BEGIN

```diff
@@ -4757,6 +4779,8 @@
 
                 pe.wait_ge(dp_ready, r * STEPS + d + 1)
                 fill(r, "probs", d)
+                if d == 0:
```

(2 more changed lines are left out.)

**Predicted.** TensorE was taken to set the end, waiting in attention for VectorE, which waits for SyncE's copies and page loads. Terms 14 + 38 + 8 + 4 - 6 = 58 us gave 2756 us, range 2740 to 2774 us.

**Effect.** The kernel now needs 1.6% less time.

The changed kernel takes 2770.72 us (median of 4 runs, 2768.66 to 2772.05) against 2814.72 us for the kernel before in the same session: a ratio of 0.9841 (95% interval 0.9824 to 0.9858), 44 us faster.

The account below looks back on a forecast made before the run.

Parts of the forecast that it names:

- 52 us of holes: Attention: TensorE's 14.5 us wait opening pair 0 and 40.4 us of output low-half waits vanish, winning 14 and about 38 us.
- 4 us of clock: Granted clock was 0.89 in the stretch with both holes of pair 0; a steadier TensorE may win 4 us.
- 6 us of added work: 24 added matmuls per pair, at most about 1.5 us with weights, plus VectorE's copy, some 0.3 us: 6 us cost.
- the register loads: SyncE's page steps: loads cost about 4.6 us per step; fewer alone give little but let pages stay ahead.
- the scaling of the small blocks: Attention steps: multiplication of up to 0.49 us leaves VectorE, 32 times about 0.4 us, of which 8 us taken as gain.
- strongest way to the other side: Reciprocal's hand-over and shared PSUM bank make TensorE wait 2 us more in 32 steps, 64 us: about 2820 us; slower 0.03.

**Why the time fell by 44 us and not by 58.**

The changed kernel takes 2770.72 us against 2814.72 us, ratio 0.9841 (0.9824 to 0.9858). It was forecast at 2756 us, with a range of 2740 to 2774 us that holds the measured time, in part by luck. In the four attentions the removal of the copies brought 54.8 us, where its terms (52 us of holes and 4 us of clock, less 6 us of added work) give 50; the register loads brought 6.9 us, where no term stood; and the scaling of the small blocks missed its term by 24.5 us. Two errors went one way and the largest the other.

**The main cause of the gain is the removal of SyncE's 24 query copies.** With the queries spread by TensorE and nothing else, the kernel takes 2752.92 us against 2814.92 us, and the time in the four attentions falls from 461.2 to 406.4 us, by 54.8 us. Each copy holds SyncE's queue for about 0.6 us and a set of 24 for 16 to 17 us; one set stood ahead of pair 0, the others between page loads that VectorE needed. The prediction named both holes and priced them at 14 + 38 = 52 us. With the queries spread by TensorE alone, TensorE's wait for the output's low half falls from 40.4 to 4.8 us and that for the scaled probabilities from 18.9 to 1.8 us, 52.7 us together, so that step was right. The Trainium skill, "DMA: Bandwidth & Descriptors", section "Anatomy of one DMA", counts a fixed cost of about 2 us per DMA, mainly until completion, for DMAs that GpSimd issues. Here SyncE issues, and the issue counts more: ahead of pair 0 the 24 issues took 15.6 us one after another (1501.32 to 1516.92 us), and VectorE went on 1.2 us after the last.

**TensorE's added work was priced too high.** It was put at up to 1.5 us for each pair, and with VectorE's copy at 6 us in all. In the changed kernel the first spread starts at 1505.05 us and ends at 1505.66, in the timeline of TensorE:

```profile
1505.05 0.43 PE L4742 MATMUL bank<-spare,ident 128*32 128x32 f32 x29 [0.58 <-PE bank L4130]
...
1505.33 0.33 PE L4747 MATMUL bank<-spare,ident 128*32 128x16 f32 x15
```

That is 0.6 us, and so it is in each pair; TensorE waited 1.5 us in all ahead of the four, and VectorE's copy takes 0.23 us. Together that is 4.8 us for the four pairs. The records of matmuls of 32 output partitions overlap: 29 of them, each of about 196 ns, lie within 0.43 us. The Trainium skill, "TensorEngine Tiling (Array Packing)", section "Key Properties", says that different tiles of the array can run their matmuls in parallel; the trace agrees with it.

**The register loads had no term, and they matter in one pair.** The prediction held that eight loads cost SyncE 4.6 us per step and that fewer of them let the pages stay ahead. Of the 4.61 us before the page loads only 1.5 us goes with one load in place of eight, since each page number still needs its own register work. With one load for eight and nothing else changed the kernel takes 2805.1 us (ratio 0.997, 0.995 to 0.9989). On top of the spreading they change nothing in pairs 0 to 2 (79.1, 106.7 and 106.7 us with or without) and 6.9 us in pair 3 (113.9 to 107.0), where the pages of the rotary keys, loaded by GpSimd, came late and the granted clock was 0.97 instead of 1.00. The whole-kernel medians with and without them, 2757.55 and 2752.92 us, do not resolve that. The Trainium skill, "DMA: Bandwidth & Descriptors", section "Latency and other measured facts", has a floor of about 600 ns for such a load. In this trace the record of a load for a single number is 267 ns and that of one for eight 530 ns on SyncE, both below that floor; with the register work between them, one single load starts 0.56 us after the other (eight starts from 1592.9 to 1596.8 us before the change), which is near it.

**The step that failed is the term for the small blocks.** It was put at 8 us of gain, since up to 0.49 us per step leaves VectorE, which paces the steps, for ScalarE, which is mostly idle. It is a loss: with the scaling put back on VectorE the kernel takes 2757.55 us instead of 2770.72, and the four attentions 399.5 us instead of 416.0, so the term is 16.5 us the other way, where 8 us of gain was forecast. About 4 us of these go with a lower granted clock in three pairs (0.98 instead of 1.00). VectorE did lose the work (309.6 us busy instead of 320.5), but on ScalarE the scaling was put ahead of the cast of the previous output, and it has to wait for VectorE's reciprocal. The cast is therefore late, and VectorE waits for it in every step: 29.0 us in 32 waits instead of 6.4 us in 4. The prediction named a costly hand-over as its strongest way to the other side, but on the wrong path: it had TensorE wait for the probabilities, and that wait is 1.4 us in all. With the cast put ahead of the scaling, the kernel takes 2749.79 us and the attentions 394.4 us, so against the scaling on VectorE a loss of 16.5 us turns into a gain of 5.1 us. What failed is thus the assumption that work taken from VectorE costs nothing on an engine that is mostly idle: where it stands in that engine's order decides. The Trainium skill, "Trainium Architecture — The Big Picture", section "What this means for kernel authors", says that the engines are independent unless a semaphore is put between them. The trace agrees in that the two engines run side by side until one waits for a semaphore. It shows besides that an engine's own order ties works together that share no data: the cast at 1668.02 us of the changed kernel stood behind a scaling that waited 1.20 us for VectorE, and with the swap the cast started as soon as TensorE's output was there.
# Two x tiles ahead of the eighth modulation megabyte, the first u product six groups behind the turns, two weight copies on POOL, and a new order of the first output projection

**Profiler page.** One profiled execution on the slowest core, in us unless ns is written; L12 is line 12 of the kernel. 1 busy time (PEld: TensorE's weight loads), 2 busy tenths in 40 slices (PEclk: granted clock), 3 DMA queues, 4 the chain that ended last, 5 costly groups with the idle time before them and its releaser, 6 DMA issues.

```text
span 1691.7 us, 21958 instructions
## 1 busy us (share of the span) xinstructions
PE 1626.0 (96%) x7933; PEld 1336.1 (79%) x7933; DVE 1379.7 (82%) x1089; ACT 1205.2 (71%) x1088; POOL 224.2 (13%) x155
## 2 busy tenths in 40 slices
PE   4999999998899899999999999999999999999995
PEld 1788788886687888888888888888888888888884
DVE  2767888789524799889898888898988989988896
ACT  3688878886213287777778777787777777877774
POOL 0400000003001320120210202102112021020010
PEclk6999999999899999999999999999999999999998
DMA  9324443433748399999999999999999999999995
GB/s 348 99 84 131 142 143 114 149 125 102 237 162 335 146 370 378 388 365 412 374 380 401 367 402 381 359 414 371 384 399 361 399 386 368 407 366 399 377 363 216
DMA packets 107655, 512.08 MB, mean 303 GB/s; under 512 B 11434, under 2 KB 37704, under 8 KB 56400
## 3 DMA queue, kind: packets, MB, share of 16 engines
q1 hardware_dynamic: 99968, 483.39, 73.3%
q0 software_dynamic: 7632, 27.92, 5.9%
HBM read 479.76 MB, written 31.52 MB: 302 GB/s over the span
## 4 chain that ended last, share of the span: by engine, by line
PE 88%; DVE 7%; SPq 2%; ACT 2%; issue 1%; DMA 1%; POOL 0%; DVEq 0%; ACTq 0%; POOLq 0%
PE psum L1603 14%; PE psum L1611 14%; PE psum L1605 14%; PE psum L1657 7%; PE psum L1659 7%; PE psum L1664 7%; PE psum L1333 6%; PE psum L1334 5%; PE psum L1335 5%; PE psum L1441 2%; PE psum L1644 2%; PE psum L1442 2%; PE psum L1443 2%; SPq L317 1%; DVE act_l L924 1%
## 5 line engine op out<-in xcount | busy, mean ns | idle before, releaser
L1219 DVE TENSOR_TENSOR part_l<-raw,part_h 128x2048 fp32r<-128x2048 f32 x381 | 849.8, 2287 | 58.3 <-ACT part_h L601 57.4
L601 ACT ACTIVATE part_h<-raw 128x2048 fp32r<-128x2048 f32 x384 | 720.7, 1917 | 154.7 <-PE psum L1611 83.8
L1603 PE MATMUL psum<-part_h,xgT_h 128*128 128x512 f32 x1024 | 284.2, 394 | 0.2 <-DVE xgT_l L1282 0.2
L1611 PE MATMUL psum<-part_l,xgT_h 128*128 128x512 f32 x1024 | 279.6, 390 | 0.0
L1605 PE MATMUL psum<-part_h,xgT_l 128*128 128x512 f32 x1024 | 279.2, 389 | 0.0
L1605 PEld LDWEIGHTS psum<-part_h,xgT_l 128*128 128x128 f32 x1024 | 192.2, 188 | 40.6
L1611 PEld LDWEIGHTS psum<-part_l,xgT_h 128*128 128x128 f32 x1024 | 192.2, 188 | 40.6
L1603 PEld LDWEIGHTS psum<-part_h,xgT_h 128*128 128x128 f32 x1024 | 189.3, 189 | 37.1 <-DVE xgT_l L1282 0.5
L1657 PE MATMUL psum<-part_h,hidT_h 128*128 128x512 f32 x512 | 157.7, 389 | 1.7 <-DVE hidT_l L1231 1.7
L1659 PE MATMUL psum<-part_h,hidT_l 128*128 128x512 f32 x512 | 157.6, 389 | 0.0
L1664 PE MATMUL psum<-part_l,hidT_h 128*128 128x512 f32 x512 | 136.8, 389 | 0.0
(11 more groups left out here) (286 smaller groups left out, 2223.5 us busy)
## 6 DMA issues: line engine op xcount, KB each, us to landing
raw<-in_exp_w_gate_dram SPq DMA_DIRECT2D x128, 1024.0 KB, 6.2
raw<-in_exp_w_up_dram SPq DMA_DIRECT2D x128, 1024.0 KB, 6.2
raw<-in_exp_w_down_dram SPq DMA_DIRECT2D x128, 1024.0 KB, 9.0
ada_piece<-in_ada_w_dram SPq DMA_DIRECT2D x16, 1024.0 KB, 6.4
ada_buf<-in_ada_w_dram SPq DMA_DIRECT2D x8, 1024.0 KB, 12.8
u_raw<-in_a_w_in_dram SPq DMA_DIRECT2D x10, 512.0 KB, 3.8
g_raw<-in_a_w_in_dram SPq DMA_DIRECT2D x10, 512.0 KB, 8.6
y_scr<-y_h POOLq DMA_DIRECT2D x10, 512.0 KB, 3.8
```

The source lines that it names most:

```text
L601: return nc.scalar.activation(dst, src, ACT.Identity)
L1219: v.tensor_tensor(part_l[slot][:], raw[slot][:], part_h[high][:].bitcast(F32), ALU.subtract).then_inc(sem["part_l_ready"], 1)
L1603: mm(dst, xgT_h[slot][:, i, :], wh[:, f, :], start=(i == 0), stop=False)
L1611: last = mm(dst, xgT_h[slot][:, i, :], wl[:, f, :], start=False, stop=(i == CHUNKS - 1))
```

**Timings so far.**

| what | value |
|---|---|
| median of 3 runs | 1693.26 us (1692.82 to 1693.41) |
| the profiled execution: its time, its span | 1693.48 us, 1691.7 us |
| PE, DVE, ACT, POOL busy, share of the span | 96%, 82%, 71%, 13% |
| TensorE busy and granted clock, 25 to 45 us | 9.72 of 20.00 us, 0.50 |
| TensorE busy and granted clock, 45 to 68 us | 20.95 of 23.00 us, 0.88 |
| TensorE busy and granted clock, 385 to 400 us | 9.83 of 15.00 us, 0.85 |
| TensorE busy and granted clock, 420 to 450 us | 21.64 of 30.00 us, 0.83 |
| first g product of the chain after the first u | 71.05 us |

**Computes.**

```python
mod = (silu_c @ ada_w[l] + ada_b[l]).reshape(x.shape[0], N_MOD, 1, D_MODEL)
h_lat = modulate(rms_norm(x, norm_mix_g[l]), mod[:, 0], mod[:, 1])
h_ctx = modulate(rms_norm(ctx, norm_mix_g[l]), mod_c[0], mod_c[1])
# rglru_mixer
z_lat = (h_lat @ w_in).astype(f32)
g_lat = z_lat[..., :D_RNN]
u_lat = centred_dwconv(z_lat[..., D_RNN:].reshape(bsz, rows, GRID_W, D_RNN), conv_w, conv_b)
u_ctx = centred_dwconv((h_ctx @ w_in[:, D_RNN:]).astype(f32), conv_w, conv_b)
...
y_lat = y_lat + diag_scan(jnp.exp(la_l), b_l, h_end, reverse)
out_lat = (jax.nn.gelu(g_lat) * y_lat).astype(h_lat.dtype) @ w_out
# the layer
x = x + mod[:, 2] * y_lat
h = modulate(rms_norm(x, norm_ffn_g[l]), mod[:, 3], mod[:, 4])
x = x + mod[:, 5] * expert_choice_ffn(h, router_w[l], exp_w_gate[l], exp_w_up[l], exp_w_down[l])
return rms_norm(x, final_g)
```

END

# EXERCISE DIRECTIONS
Return exactly the lines that run from the top of the listing above to the line containing "to 2774 us.", please, keeping both end lines and leaving out everything else.

# ANSWER TO THIS EXERCISE
```diff
@@ -4757,6 +4779,8 @@
 
                 pe.wait_ge(dp_ready, r * STEPS + d + 1)
                 fill(r, "probs", d)
+                if d == 0:
```

(2 more changed lines are left out.)

**Predicted.** TensorE was taken to set the end, waiting in attention for VectorE, which waits for SyncE's copies and page loads. Terms 14 + 38 + 8 + 4 - 6 = 58 us gave 2756 us, range 2740 to 2774 us.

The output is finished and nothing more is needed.